### [Problem details]
Give the number of lines in the material below that include "stats", and write nothing else.
START Exercise materials
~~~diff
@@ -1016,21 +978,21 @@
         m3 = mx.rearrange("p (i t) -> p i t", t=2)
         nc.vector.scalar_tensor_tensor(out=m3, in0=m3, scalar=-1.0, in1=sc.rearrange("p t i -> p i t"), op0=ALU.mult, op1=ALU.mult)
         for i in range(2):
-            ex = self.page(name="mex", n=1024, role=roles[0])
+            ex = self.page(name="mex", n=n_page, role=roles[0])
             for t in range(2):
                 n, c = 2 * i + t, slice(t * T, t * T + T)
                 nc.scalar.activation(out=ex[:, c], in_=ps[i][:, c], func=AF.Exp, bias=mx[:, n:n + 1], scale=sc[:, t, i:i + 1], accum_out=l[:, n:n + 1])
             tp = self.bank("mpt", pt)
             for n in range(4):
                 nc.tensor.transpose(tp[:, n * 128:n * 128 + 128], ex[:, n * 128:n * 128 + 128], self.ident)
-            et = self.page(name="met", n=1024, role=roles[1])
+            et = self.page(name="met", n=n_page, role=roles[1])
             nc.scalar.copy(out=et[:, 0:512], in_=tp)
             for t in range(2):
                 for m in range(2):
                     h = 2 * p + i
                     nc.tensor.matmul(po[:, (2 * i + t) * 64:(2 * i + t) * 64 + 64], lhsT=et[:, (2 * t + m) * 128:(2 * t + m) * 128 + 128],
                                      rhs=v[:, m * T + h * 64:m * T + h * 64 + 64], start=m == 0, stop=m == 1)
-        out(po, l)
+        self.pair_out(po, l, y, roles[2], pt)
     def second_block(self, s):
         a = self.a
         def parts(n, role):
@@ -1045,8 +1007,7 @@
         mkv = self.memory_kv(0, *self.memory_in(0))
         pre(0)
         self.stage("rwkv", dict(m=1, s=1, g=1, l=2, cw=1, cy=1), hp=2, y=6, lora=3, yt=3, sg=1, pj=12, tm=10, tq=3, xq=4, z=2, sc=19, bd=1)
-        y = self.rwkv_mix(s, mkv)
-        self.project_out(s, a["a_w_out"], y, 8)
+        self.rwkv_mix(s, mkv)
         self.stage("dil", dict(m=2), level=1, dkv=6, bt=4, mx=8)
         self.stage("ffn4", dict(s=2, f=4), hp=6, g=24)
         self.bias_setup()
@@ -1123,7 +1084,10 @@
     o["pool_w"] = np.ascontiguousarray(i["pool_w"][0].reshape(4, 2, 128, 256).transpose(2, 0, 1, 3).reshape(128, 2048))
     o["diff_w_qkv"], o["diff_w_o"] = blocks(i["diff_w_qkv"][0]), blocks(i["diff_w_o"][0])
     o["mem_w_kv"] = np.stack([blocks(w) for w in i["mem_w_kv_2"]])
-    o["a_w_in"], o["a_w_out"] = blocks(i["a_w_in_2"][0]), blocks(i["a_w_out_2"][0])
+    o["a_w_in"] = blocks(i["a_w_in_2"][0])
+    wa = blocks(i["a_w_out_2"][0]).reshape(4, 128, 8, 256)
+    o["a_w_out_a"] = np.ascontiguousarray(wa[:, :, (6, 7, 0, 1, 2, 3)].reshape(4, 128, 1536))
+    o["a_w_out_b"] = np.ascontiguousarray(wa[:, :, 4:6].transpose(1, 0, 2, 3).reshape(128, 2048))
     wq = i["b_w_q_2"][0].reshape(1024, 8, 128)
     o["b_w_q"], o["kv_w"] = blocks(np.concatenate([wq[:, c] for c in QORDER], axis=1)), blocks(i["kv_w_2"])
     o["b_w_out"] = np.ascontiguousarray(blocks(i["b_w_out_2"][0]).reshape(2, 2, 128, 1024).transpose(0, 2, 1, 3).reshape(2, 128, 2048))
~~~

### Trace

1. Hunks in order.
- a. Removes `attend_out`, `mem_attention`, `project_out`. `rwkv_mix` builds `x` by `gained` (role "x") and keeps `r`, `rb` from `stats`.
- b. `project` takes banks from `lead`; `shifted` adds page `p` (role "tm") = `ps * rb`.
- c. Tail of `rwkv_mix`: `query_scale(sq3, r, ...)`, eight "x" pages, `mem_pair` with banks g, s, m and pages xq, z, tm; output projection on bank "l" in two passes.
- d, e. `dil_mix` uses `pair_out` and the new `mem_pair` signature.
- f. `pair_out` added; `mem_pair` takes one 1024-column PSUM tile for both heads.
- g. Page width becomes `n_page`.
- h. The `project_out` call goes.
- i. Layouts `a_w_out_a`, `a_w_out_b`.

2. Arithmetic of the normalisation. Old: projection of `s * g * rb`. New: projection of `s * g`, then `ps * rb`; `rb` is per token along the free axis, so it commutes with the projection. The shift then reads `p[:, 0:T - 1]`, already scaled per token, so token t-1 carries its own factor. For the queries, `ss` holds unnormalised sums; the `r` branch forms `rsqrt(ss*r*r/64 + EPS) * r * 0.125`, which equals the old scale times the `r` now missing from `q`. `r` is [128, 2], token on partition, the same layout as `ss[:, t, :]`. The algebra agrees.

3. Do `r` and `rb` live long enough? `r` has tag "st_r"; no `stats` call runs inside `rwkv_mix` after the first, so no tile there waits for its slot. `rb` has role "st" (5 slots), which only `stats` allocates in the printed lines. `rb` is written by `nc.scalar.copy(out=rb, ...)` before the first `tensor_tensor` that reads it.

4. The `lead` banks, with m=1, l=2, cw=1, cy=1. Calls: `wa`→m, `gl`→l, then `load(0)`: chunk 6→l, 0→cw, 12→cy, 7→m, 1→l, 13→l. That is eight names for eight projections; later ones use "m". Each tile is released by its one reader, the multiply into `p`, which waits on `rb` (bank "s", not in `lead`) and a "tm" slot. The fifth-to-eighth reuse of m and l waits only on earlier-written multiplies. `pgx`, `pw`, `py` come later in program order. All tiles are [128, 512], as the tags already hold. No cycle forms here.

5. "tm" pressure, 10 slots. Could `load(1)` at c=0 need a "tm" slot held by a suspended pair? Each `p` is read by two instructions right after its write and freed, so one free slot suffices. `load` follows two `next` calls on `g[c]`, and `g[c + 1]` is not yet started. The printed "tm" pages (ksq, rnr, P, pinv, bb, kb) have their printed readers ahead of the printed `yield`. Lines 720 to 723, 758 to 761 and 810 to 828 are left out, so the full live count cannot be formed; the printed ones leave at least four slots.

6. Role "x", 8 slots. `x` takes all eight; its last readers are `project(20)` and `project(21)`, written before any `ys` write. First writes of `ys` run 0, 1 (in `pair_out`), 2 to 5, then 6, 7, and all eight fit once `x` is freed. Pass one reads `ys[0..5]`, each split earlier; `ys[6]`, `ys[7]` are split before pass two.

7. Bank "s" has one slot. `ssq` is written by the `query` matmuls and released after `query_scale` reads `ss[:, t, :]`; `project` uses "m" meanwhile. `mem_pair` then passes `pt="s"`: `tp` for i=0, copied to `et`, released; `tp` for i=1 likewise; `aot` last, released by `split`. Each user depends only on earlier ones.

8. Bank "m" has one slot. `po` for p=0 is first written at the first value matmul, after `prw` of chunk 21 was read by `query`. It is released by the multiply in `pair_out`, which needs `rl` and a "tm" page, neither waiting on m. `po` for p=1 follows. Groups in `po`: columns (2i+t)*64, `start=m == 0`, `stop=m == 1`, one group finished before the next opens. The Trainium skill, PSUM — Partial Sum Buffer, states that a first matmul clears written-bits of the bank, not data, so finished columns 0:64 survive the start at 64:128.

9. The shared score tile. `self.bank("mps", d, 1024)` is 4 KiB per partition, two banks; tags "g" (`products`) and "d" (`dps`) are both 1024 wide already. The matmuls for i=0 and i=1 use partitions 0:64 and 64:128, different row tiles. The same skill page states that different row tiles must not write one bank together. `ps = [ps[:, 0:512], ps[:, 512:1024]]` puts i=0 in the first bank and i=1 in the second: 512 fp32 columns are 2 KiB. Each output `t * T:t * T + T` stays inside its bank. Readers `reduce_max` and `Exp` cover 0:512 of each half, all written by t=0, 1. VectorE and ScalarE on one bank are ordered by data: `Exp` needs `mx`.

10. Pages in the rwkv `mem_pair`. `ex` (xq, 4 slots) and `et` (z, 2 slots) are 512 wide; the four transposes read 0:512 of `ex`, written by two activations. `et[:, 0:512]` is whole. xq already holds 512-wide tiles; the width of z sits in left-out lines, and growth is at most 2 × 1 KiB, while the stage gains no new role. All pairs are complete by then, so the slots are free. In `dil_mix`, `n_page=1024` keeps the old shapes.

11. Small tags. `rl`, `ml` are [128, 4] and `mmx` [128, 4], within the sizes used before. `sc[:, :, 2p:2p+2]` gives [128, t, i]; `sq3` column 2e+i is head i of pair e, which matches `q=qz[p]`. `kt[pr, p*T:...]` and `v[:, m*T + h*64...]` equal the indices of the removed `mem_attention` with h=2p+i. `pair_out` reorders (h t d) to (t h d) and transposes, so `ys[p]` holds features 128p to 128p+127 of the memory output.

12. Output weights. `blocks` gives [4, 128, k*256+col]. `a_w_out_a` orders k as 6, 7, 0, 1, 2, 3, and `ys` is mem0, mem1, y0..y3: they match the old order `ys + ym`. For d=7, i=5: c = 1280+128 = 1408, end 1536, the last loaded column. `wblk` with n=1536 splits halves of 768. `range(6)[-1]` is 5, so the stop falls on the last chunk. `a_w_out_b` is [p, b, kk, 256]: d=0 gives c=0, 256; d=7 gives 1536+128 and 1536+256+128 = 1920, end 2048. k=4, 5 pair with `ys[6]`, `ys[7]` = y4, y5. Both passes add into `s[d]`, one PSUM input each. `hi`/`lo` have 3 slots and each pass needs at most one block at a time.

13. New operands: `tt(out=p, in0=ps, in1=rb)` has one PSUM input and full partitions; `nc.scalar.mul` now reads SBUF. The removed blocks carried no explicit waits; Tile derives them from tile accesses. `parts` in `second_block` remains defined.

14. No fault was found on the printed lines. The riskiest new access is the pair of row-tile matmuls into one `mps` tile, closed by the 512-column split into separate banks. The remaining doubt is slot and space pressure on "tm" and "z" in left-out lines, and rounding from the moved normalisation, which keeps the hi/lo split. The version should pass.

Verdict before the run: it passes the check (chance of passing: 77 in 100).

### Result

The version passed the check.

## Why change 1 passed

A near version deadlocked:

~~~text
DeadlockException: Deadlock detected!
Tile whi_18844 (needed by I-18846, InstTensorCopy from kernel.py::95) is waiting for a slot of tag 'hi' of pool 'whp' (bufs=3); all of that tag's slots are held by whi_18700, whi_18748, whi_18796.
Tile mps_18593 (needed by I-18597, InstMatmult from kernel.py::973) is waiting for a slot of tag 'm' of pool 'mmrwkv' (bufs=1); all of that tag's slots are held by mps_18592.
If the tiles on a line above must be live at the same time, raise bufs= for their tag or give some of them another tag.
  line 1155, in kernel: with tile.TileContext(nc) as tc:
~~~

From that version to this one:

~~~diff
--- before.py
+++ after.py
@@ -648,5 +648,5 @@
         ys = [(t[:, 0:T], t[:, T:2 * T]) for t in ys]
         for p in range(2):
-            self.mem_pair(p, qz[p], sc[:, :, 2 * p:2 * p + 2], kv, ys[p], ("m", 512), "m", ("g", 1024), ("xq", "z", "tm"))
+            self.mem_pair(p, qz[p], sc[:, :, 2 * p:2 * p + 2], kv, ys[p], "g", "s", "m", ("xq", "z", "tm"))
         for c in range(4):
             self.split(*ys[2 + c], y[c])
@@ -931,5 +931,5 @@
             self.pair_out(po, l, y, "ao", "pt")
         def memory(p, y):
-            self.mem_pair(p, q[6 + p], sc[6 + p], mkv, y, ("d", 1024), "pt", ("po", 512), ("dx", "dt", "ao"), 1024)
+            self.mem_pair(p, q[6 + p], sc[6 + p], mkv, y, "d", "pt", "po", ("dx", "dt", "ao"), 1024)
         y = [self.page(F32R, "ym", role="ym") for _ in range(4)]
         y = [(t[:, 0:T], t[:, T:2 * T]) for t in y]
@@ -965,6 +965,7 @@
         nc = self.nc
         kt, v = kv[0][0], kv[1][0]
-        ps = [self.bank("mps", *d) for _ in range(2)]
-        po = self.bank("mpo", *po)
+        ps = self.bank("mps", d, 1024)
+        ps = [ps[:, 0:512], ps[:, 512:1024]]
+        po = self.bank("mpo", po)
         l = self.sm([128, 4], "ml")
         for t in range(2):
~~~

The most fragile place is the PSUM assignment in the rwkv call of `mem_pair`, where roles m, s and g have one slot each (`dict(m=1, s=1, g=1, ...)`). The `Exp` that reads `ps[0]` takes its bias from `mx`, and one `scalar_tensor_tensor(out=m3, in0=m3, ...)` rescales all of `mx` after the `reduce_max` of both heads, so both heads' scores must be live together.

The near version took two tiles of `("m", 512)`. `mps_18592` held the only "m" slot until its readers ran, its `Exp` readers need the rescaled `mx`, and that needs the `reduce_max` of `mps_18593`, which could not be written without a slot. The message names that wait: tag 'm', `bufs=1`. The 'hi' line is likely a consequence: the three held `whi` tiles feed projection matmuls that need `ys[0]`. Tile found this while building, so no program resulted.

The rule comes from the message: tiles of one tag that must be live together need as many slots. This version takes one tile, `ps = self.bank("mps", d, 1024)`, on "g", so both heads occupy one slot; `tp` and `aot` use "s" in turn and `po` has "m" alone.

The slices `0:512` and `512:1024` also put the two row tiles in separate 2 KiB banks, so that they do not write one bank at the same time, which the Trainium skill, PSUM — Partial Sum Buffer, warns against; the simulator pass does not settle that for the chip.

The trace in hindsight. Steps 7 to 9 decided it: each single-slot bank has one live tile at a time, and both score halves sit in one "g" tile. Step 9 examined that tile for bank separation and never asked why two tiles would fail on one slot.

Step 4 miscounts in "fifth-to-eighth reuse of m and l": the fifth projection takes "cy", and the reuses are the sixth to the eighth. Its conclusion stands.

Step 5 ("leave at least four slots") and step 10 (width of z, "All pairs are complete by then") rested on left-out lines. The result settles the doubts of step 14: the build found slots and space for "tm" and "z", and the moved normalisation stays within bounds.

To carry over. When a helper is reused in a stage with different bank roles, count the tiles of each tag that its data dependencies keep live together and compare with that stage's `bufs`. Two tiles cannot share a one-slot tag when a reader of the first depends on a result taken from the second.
END Exercise materials
### [Finished task]
2